Retype, word for word, each line between the lines holding "Verdict before the" and "line 1247, in", inclusive, and leave the rest of the data alone.

Dataset items:

=== Begin Enclosure ===

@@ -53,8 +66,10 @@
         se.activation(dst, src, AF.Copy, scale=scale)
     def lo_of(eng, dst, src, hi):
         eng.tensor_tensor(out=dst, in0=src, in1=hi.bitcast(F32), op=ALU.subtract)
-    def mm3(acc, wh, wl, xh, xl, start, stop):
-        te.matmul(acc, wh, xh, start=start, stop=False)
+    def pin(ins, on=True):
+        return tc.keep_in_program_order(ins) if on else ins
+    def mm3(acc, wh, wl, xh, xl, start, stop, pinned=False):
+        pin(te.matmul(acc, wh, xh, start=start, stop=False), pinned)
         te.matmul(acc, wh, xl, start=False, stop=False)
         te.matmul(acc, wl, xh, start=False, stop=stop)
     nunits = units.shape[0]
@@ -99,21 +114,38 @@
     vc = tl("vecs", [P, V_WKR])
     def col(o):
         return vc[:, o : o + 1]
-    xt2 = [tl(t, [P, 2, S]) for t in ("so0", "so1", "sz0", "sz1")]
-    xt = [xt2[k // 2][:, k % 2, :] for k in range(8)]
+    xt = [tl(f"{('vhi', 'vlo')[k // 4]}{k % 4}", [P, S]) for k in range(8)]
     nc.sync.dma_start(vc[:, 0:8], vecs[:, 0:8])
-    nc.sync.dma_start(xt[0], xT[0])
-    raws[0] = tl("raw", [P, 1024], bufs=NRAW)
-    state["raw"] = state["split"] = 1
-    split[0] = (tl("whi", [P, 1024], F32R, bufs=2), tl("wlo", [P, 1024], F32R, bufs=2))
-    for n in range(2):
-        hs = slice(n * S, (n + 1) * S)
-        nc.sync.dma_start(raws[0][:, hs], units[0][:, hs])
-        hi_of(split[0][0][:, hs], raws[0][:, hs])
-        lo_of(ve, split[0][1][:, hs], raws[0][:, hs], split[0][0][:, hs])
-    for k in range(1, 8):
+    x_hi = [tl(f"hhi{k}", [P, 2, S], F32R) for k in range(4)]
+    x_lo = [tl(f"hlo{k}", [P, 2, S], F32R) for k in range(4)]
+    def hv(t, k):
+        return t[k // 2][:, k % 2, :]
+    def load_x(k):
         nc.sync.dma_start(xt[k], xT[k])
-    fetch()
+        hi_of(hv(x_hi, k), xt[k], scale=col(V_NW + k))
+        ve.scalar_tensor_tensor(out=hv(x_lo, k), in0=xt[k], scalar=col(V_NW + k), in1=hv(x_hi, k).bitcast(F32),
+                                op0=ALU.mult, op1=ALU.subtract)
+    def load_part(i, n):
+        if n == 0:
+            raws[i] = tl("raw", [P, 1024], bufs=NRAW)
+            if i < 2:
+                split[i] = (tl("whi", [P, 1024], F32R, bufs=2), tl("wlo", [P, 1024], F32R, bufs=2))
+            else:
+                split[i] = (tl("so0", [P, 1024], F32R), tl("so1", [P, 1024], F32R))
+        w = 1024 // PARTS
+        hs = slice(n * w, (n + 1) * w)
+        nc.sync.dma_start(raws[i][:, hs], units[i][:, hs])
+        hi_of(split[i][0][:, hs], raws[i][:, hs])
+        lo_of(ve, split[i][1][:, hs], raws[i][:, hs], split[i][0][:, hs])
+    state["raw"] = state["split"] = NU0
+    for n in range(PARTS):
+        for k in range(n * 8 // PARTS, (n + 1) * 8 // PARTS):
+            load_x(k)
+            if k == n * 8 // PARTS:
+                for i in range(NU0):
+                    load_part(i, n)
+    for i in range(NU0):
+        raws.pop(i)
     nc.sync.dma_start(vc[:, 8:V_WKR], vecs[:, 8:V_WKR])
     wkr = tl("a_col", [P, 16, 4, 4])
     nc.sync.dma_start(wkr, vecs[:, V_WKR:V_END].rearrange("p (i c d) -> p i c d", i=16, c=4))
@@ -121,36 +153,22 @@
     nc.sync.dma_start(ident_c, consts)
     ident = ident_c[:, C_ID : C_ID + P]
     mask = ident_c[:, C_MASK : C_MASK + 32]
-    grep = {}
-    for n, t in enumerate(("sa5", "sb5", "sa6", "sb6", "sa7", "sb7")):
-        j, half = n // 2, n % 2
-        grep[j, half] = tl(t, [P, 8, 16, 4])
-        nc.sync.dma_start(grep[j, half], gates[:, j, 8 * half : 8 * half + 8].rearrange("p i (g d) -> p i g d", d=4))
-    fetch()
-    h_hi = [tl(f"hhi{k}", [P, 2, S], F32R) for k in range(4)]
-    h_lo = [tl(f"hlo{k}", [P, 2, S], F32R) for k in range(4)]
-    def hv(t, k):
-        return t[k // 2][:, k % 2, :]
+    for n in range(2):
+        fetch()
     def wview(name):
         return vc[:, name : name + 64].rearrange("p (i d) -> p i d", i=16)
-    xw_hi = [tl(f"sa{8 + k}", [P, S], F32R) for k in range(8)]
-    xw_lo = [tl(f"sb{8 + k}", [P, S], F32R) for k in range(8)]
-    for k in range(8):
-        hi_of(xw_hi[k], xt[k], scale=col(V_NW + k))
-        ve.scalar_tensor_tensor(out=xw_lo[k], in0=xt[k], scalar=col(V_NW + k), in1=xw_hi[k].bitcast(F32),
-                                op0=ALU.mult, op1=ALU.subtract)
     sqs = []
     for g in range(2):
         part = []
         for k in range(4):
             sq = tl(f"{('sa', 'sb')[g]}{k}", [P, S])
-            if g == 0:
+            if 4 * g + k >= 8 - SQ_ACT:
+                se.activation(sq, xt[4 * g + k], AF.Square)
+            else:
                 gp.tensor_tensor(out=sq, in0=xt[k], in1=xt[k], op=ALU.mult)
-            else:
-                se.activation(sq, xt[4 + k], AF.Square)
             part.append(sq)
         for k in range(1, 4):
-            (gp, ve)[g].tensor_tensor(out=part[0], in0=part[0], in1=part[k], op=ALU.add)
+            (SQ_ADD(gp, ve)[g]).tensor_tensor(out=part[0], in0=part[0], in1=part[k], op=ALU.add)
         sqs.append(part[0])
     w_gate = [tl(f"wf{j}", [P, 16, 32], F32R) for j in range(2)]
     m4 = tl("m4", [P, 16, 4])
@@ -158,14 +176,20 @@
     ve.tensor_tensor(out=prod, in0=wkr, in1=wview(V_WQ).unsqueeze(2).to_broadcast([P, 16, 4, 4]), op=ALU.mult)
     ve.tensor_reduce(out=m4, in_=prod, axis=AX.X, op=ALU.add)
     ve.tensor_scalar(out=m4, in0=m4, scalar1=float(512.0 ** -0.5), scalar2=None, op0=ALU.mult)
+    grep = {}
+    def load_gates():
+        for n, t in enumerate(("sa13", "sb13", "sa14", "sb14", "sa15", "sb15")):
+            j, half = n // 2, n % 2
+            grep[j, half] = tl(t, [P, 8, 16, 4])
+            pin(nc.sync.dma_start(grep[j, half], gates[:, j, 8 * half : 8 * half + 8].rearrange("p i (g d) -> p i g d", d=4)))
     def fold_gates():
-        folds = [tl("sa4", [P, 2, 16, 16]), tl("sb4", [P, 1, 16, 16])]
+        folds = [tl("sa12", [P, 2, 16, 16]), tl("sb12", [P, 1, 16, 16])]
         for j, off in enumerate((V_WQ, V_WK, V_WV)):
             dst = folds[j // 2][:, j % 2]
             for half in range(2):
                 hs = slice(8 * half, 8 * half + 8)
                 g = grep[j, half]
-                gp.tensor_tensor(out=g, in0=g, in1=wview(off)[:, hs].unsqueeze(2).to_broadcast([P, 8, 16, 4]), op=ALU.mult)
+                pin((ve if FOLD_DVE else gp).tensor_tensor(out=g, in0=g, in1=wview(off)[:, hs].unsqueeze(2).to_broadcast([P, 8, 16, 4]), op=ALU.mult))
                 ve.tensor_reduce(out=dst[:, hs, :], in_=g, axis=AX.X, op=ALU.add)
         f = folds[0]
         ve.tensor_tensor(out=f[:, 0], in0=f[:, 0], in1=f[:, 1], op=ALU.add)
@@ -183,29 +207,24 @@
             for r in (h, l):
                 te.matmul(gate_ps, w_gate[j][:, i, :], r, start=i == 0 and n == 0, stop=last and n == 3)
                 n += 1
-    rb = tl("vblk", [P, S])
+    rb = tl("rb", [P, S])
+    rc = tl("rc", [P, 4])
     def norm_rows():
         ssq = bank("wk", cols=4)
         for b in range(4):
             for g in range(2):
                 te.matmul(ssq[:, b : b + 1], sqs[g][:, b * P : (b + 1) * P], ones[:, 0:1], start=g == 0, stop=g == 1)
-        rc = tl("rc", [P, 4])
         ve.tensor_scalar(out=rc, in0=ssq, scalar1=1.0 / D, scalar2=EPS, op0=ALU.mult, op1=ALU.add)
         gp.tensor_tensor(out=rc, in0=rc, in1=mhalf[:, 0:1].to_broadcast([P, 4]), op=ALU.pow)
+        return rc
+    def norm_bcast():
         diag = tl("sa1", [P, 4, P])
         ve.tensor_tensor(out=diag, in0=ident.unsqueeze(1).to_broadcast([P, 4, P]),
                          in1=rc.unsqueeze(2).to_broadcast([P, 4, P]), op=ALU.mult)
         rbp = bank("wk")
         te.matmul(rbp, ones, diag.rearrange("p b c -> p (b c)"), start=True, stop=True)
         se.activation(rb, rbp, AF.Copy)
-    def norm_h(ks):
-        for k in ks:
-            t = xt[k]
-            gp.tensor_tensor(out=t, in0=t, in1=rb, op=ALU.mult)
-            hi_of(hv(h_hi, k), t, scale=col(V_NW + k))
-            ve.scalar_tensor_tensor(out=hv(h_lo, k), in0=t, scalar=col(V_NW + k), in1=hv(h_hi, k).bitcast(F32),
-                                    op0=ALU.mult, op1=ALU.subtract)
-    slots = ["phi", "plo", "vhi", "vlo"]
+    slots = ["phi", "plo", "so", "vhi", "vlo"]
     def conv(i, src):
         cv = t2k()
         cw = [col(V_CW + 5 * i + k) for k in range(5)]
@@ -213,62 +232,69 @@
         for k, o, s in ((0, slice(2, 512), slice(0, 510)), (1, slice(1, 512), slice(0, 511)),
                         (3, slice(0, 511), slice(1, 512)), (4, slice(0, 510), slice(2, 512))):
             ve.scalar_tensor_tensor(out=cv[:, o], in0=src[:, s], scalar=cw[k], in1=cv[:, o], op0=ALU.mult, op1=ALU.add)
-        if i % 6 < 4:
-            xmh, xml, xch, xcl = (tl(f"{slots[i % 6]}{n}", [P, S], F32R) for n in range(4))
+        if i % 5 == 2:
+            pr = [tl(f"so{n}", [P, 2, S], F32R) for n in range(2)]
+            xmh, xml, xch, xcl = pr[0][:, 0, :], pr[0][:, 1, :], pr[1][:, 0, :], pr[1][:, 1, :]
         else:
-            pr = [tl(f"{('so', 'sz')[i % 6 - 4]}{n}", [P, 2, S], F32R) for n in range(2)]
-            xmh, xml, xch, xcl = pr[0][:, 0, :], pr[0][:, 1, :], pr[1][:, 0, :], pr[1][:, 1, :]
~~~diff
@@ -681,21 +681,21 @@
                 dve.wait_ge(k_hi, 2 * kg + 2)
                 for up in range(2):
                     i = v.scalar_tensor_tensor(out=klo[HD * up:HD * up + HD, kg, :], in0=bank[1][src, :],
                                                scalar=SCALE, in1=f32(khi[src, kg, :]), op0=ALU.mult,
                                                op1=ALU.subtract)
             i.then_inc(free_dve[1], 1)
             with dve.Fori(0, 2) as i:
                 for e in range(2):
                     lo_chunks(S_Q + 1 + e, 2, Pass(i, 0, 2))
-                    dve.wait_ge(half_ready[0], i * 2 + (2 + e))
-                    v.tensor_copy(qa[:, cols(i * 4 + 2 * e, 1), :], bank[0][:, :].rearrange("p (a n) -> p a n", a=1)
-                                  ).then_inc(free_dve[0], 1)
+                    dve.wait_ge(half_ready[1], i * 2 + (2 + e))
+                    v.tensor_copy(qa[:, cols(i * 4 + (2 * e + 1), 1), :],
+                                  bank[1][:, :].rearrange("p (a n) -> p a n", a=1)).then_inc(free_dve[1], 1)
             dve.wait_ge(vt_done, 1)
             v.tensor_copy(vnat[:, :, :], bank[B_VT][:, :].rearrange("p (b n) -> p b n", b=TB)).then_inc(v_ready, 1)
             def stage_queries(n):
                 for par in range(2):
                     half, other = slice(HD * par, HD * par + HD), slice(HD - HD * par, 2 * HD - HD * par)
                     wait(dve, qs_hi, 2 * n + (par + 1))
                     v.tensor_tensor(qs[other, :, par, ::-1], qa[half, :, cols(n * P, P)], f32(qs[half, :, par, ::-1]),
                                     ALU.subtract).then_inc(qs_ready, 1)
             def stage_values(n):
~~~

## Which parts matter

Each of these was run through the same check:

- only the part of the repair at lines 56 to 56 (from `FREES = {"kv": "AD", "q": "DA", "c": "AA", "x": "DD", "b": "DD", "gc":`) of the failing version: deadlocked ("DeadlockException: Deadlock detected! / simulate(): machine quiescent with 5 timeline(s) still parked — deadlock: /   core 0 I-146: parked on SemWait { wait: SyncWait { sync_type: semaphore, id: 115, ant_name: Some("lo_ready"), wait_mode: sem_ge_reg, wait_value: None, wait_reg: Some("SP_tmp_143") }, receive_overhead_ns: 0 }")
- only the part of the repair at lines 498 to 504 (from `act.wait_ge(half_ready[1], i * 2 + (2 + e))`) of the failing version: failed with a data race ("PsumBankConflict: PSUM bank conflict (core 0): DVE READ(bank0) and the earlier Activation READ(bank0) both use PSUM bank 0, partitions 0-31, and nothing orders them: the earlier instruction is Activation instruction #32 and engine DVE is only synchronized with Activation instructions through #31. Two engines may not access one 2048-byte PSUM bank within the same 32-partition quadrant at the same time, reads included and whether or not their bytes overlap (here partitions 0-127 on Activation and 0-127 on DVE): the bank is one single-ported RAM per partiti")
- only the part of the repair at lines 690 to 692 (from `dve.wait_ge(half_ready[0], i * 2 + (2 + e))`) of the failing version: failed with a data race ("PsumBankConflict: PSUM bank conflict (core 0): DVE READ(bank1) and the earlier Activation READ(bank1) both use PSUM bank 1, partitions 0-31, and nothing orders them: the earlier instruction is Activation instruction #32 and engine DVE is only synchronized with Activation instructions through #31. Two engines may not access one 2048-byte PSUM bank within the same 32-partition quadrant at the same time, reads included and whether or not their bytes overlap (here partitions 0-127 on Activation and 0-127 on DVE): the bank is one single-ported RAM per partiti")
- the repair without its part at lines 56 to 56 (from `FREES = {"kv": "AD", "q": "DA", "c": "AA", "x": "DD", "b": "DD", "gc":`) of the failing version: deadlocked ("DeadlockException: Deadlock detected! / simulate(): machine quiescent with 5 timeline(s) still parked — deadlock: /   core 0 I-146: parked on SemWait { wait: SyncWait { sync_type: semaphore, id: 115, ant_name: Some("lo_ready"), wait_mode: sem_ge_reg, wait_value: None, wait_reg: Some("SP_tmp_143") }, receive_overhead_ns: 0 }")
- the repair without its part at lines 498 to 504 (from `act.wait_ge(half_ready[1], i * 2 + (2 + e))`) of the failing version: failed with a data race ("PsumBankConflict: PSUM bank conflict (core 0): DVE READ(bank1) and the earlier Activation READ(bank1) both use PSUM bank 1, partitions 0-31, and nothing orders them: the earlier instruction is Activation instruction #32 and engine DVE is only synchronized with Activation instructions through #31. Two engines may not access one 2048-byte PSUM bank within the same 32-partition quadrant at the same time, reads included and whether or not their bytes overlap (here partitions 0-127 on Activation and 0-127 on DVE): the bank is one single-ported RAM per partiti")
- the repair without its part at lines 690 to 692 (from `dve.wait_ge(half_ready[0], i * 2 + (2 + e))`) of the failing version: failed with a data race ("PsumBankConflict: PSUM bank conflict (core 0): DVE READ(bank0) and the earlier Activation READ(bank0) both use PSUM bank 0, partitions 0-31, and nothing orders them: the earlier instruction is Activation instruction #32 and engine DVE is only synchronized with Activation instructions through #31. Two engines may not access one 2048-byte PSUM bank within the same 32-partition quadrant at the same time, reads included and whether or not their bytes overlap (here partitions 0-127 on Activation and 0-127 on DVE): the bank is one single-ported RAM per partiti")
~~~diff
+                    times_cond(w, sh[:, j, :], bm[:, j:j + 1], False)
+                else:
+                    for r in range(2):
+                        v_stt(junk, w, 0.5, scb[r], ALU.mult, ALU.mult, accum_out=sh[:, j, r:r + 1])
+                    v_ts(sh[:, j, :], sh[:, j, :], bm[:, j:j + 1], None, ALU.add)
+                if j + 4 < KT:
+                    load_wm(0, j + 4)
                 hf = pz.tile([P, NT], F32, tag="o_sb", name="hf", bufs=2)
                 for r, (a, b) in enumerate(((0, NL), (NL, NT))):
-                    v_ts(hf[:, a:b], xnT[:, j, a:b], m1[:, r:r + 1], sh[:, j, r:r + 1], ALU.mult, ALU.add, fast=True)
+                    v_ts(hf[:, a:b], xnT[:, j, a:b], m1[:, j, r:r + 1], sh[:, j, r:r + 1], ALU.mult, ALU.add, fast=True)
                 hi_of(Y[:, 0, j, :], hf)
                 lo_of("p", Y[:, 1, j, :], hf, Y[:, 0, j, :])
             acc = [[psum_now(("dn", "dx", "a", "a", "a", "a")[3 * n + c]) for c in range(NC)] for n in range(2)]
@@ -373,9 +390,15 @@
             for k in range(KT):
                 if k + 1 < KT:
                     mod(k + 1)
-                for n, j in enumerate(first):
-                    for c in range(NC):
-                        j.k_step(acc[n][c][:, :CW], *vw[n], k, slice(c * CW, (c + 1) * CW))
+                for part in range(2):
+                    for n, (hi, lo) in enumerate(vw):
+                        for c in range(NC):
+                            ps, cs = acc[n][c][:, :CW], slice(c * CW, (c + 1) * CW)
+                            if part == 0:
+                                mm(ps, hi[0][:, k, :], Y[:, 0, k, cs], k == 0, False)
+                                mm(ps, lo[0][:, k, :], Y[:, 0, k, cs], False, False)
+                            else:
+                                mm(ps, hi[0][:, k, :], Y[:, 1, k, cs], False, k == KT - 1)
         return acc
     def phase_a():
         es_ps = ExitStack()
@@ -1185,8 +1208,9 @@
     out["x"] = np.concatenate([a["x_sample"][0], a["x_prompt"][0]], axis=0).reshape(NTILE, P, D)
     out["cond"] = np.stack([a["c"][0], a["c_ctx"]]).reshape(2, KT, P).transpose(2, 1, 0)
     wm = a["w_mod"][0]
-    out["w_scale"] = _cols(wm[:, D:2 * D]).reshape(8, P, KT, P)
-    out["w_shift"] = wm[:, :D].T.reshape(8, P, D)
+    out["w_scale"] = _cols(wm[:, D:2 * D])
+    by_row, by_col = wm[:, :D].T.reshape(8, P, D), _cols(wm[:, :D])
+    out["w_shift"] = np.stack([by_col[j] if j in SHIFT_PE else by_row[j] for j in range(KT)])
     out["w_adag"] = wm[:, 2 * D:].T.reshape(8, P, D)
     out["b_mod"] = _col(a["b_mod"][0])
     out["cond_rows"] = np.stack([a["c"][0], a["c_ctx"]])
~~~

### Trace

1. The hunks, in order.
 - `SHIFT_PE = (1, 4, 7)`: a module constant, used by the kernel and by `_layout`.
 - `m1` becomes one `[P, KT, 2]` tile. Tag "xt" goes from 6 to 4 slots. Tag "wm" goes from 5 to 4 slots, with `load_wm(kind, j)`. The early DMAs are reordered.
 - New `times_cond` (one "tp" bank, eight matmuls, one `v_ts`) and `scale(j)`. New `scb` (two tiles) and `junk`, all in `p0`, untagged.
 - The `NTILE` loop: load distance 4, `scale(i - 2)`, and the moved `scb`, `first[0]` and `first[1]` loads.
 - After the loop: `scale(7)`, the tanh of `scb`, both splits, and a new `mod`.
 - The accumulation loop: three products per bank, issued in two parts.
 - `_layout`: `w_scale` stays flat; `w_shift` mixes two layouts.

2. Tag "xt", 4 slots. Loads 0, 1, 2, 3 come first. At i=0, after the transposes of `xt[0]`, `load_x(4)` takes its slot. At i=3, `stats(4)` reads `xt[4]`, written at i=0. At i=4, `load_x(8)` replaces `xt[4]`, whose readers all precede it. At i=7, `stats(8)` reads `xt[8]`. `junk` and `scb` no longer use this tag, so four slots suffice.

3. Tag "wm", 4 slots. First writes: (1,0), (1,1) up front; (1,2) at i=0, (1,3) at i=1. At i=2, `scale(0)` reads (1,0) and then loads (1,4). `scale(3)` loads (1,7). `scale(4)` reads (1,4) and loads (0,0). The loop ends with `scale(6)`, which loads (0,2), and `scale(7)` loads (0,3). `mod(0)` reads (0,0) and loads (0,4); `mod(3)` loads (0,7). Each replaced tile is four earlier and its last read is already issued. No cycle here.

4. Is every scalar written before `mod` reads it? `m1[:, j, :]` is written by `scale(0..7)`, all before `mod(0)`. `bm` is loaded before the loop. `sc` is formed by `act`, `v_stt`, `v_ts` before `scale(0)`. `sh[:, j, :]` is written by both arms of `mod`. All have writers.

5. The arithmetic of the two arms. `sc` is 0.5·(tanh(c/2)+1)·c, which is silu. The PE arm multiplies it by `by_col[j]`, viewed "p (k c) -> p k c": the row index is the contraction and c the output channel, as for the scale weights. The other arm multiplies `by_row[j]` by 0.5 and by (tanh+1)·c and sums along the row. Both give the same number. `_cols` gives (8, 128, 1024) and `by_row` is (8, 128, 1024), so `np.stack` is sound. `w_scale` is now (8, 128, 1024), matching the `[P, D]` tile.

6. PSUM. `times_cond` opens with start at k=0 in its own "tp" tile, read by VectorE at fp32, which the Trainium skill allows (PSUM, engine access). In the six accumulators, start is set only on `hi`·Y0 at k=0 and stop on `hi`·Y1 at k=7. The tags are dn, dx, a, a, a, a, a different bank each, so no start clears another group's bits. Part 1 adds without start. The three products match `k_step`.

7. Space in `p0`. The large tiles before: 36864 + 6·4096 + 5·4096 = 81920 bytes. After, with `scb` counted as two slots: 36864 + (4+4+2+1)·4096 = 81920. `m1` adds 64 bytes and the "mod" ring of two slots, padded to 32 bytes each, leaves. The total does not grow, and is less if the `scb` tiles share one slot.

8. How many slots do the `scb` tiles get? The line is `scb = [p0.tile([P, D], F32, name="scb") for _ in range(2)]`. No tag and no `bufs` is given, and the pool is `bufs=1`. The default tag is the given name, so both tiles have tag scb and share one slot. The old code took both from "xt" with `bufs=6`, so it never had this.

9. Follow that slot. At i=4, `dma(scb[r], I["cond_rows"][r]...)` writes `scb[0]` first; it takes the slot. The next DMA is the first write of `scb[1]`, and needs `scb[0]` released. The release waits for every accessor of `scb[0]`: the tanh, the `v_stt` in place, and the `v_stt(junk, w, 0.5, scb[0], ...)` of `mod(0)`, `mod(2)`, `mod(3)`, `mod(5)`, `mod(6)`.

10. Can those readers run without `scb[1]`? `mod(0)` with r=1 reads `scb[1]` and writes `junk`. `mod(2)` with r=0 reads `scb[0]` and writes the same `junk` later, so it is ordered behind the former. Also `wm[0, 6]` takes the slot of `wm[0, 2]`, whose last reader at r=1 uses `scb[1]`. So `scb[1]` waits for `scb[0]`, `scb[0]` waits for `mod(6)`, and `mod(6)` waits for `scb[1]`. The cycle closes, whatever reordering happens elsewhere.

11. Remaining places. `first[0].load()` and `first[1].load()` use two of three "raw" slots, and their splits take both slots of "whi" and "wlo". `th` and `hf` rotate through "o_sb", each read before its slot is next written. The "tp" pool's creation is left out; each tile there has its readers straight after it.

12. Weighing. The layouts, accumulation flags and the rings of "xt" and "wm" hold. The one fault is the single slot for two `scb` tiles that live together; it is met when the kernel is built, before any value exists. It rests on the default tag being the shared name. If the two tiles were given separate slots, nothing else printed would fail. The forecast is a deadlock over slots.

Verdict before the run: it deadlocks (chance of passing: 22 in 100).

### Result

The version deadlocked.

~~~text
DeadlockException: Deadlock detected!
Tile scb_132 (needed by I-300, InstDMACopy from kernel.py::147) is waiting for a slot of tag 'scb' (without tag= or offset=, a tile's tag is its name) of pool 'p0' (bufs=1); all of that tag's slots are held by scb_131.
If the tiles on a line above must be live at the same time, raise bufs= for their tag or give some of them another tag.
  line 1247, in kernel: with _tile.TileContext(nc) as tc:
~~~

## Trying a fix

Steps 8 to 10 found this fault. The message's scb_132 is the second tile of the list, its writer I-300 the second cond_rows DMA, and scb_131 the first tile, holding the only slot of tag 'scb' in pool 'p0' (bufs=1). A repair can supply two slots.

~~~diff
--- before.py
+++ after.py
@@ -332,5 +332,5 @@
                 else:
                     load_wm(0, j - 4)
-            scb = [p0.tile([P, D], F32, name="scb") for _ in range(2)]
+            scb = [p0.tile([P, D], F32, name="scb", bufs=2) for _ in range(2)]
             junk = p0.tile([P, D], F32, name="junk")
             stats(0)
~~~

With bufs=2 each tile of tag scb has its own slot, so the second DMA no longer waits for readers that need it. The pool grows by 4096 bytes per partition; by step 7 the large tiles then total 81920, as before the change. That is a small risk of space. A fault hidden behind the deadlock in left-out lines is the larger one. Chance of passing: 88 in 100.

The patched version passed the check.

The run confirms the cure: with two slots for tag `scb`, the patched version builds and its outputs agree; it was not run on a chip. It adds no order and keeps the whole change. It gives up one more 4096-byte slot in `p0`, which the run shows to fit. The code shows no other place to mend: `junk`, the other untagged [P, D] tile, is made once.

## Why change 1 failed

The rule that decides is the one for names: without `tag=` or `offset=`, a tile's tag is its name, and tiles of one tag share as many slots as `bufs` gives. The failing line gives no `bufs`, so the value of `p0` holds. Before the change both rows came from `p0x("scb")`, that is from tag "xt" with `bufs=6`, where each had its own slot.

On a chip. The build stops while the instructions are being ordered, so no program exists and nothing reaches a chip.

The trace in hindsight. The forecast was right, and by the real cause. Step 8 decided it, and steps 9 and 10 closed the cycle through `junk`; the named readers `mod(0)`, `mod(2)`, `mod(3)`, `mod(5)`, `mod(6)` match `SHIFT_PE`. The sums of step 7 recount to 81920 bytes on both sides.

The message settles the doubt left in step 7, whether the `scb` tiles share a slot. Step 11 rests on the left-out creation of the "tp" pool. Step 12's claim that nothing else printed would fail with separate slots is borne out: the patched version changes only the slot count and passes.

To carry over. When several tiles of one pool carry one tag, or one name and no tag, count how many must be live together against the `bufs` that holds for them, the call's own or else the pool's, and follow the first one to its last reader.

=== End Enclosure ===

- **Written response**
Verdict before the run: it deadlocks (chance of passing: 22 in 100).

### Result

The version deadlocked.

~~~text
DeadlockException: Deadlock detected!
Tile scb_132 (needed by I-300, InstDMACopy from kernel.py::147) is waiting for a slot of tag 'scb' (without tag= or offset=, a tile's tag is its name) of pool 'p0' (bufs=1); all of that tag's slots are held by scb_131.
If the tiles on a line above must be live at the same time, raise bufs= for their tag or give some of them another tag.
  line 1247, in kernel: with _tile.TileContext(nc) as tc:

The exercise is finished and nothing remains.